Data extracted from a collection

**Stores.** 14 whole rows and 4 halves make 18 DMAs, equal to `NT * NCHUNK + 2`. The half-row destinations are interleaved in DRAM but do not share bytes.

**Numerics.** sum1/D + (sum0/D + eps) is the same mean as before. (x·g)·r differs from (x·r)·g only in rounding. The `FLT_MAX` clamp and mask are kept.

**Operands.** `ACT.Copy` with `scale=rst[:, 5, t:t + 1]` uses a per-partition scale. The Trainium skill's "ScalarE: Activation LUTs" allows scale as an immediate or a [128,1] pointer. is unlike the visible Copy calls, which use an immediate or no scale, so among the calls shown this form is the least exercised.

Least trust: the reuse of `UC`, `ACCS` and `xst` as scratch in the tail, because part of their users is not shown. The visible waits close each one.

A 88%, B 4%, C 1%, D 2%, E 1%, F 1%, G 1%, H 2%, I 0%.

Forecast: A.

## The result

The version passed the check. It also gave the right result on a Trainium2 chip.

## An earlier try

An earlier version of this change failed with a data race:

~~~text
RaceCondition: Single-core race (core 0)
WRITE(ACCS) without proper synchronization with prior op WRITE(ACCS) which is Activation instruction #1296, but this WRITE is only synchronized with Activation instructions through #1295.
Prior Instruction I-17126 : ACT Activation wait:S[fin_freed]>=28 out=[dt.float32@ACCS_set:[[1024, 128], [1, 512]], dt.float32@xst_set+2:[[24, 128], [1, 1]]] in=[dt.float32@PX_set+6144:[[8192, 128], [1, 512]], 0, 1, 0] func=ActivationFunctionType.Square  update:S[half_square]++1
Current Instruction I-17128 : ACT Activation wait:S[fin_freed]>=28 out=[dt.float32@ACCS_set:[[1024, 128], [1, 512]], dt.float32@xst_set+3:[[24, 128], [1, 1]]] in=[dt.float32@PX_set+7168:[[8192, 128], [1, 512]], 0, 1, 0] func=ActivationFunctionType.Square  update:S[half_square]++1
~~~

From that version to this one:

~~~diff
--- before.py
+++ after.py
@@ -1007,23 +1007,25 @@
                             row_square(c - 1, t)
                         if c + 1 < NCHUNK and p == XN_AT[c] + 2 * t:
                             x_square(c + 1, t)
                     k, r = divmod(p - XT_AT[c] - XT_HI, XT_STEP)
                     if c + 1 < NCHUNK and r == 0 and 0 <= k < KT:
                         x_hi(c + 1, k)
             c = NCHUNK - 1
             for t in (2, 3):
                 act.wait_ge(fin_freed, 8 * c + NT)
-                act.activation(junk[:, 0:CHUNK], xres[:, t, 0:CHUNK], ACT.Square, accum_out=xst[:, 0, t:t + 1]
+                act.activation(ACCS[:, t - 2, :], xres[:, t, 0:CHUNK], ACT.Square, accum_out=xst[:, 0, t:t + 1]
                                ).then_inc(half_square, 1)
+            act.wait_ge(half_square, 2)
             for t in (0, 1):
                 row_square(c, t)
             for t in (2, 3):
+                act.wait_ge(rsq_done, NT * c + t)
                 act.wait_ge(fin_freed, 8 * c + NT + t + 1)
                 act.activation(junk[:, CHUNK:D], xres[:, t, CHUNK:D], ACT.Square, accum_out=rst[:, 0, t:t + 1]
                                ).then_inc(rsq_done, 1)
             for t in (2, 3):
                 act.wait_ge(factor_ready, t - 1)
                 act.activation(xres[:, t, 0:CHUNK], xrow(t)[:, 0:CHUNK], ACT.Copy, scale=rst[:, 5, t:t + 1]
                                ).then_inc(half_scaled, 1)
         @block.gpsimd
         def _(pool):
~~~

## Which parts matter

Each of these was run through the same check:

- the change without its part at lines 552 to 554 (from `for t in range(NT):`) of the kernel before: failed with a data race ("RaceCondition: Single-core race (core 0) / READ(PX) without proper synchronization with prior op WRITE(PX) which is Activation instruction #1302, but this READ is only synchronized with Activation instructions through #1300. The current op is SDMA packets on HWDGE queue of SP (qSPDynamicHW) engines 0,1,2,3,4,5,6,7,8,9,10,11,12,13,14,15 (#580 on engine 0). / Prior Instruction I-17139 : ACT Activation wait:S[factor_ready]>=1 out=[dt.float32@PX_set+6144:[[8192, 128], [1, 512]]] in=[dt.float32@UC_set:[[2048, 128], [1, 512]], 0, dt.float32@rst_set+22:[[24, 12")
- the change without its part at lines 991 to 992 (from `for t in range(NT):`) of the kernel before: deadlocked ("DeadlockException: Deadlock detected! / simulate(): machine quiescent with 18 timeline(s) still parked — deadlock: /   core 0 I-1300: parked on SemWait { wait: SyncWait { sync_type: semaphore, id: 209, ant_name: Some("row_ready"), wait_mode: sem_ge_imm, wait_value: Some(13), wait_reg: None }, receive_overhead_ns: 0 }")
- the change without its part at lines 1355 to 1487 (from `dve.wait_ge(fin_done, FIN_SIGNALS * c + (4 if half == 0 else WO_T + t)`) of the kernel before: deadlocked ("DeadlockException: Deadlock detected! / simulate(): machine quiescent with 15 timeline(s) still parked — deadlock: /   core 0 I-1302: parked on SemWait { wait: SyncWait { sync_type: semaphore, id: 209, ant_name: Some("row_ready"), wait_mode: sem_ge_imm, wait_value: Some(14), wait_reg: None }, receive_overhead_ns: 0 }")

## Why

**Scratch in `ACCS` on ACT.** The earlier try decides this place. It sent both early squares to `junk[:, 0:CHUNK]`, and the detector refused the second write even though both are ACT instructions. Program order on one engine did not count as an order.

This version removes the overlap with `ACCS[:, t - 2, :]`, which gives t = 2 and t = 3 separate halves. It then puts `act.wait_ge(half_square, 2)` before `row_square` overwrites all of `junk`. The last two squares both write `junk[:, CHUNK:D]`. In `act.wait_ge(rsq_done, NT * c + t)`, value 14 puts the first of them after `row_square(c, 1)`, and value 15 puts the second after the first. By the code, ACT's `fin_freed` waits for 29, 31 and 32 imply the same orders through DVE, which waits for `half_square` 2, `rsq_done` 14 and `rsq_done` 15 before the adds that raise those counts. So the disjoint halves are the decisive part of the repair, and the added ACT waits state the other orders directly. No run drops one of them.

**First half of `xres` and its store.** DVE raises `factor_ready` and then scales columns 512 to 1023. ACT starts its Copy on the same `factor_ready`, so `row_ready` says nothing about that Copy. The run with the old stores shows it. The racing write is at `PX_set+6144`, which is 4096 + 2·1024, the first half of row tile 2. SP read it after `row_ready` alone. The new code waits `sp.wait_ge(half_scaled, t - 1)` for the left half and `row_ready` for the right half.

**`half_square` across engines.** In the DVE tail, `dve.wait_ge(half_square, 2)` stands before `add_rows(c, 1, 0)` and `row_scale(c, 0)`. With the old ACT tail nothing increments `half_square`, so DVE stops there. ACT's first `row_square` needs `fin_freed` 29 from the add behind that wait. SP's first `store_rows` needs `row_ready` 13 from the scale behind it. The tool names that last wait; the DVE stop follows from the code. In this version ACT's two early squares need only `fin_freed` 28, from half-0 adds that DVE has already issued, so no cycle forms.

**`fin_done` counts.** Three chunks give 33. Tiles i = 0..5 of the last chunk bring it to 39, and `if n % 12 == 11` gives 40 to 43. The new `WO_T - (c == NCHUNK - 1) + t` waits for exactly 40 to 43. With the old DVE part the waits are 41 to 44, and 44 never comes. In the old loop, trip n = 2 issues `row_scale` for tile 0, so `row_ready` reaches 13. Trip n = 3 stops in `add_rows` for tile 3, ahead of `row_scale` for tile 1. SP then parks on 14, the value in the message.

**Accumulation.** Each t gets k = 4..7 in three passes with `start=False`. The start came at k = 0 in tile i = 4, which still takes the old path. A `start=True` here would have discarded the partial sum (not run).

▶ Task goal: Quote each line of the data above exactly as written.

▶ Reply to the exercise:
**Stores.** 14 whole rows and 4 halves make 18 DMAs, equal to `NT * NCHUNK + 2`. The half-row destinations are interleaved in DRAM but do not share bytes.

**Numerics.** sum1/D + (sum0/D + eps) is the same mean as before. (x·g)·r differs from (x·r)·g only in rounding. The `FLT_MAX` clamp and mask are kept.

**Operands.** `ACT.Copy` with `scale=rst[:, 5, t:t + 1]` uses a per-partition scale. The Trainium skill's "ScalarE: Activation LUTs" allows scale as an immediate or a [128,1] pointer. is unlike the visible Copy calls, which use an immediate or no scale, so among the calls shown this form is the least exercised.

Least trust: the reuse of `UC`, `ACCS` and `xst` as scratch in the tail, because part of their users is not shown. The visible waits close each one.

A 88%, B 4%, C 1%, D 2%, E 1%, F 1%, G 1%, H 2%, I 0%.

Forecast: A.

## The result

The version passed the check. It also gave the right result on a Trainium2 chip.

## An earlier try

An earlier version of this change failed with a data race:

~~~text
RaceCondition: Single-core race (core 0)
WRITE(ACCS) without proper synchronization with prior op WRITE(ACCS) which is Activation instruction #1296, but this WRITE is only synchronized with Activation instructions through #1295.
Prior Instruction I-17126 : ACT Activation wait:S[fin_freed]>=28 out=[dt.float32@ACCS_set:[[1024, 128], [1, 512]], dt.float32@xst_set+2:[[24, 128], [1, 1]]] in=[dt.float32@PX_set+6144:[[8192, 128], [1, 512]], 0, 1, 0] func=ActivationFunctionType.Square  update:S[half_square]++1
Current Instruction I-17128 : ACT Activation wait:S[fin_freed]>=28 out=[dt.float32@ACCS_set:[[1024, 128], [1, 512]], dt.float32@xst_set+3:[[24, 128], [1, 1]]] in=[dt.float32@PX_set+7168:[[8192, 128], [1, 512]], 0, 1, 0] func=ActivationFunctionType.Square  update:S[half_square]++1
~~~

From that version to this one:

~~~diff
--- before.py
+++ after.py
@@ -1007,23 +1007,25 @@
                             row_square(c - 1, t)
                         if c + 1 < NCHUNK and p == XN_AT[c] + 2 * t:
                             x_square(c + 1, t)
                     k, r = divmod(p - XT_AT[c] - XT_HI, XT_STEP)
                     if c + 1 < NCHUNK and r == 0 and 0 <= k < KT:
                         x_hi(c + 1, k)
             c = NCHUNK - 1
             for t in (2, 3):
                 act.wait_ge(fin_freed, 8 * c + NT)
-                act.activation(junk[:, 0:CHUNK], xres[:, t, 0:CHUNK], ACT.Square, accum_out=xst[:, 0, t:t + 1]
+                act.activation(ACCS[:, t - 2, :], xres[:, t, 0:CHUNK], ACT.Square, accum_out=xst[:, 0, t:t + 1]
                                ).then_inc(half_square, 1)
+            act.wait_ge(half_square, 2)
             for t in (0, 1):
                 row_square(c, t)
             for t in (2, 3):
+                act.wait_ge(rsq_done, NT * c + t)
                 act.wait_ge(fin_freed, 8 * c + NT + t + 1)
                 act.activation(junk[:, CHUNK:D], xres[:, t, CHUNK:D], ACT.Square, accum_out=rst[:, 0, t:t + 1]
                                ).then_inc(rsq_done, 1)
             for t in (2, 3):
                 act.wait_ge(factor_ready, t - 1)
                 act.activation(xres[:, t, 0:CHUNK], xrow(t)[:, 0:CHUNK], ACT.Copy, scale=rst[:, 5, t:t + 1]
                                ).then_inc(half_scaled, 1)
         @block.gpsimd
         def _(pool):
~~~

## Which parts matter

Each of these was run through the same check:

- the change without its part at lines 552 to 554 (from `for t in range(NT):`) of the kernel before: failed with a data race ("RaceCondition: Single-core race (core 0) / READ(PX) without proper synchronization with prior op WRITE(PX) which is Activation instruction #1302, but this READ is only synchronized with Activation instructions through #1300. The current op is SDMA packets on HWDGE queue of SP (qSPDynamicHW) engines 0,1,2,3,4,5,6,7,8,9,10,11,12,13,14,15 (#580 on engine 0). / Prior Instruction I-17139 : ACT Activation wait:S[factor_ready]>=1 out=[dt.float32@PX_set+6144:[[8192, 128], [1, 512]]] in=[dt.float32@UC_set:[[2048, 128], [1, 512]], 0, dt.float32@rst_set+22:[[24, 12")
- the change without its part at lines 991 to 992 (from `for t in range(NT):`) of the kernel before: deadlocked ("DeadlockException: Deadlock detected! / simulate(): machine quiescent with 18 timeline(s) still parked — deadlock: /   core 0 I-1300: parked on SemWait { wait: SyncWait { sync_type: semaphore, id: 209, ant_name: Some("row_ready"), wait_mode: sem_ge_imm, wait_value: Some(13), wait_reg: None }, receive_overhead_ns: 0 }")
- the change without its part at lines 1355 to 1487 (from `dve.wait_ge(fin_done, FIN_SIGNALS * c + (4 if half == 0 else WO_T + t)`) of the kernel before: deadlocked ("DeadlockException: Deadlock detected! / simulate(): machine quiescent with 15 timeline(s) still parked — deadlock: /   core 0 I-1302: parked on SemWait { wait: SyncWait { sync_type: semaphore, id: 209, ant_name: Some("row_ready"), wait_mode: sem_ge_imm, wait_value: Some(14), wait_reg: None }, receive_overhead_ns: 0 }")

## Why

**Scratch in `ACCS` on ACT.** The earlier try decides this place. It sent both early squares to `junk[:, 0:CHUNK]`, and the detector refused the second write even though both are ACT instructions. Program order on one engine did not count as an order.

This version removes the overlap with `ACCS[:, t - 2, :]`, which gives t = 2 and t = 3 separate halves. It then puts `act.wait_ge(half_square, 2)` before `row_square` overwrites all of `junk`. The last two squares both write `junk[:, CHUNK:D]`. In `act.wait_ge(rsq_done, NT * c + t)`, value 14 puts the first of them after `row_square(c, 1)`, and value 15 puts the second after the first. By the code, ACT's `fin_freed` waits for 29, 31 and 32 imply the same orders through DVE, which waits for `half_square` 2, `rsq_done` 14 and `rsq_done` 15 before the adds that raise those counts. So the disjoint halves are the decisive part of the repair, and the added ACT waits state the other orders directly. No run drops one of them.

**First half of `xres` and its store.** DVE raises `factor_ready` and then scales columns 512 to 1023. ACT starts its Copy on the same `factor_ready`, so `row_ready` says nothing about that Copy. The run with the old stores shows it. The racing write is at `PX_set+6144`, which is 4096 + 2·1024, the first half of row tile 2. SP read it after `row_ready` alone. The new code waits `sp.wait_ge(half_scaled, t - 1)` for the left half and `row_ready` for the right half.

**`half_square` across engines.** In the DVE tail, `dve.wait_ge(half_square, 2)` stands before `add_rows(c, 1, 0)` and `row_scale(c, 0)`. With the old ACT tail nothing increments `half_square`, so DVE stops there. ACT's first `row_square` needs `fin_freed` 29 from the add behind that wait. SP's first `store_rows` needs `row_ready` 13 from the scale behind it. The tool names that last wait; the DVE stop follows from the code. In this version ACT's two early squares need only `fin_freed` 28, from half-0 adds that DVE has already issued, so no cycle forms.

**`fin_done` counts.** Three chunks give 33. Tiles i = 0..5 of the last chunk bring it to 39, and `if n % 12 == 11` gives 40 to 43. The new `WO_T - (c == NCHUNK - 1) + t` waits for exactly 40 to 43. With the old DVE part the waits are 41 to 44, and 44 never comes. In the old loop, trip n = 2 issues `row_scale` for tile 0, so `row_ready` reaches 13. Trip n = 3 stops in `add_rows` for tile 3, ahead of `row_scale` for tile 1. SP then parks on 14, the value in the message.

**Accumulation.** Each t gets k = 4..7 in three passes with `start=False`. The start came at k = 0 in tile i = 4, which still takes the old path. A `start=True` here would have discarded the partial sum (not run).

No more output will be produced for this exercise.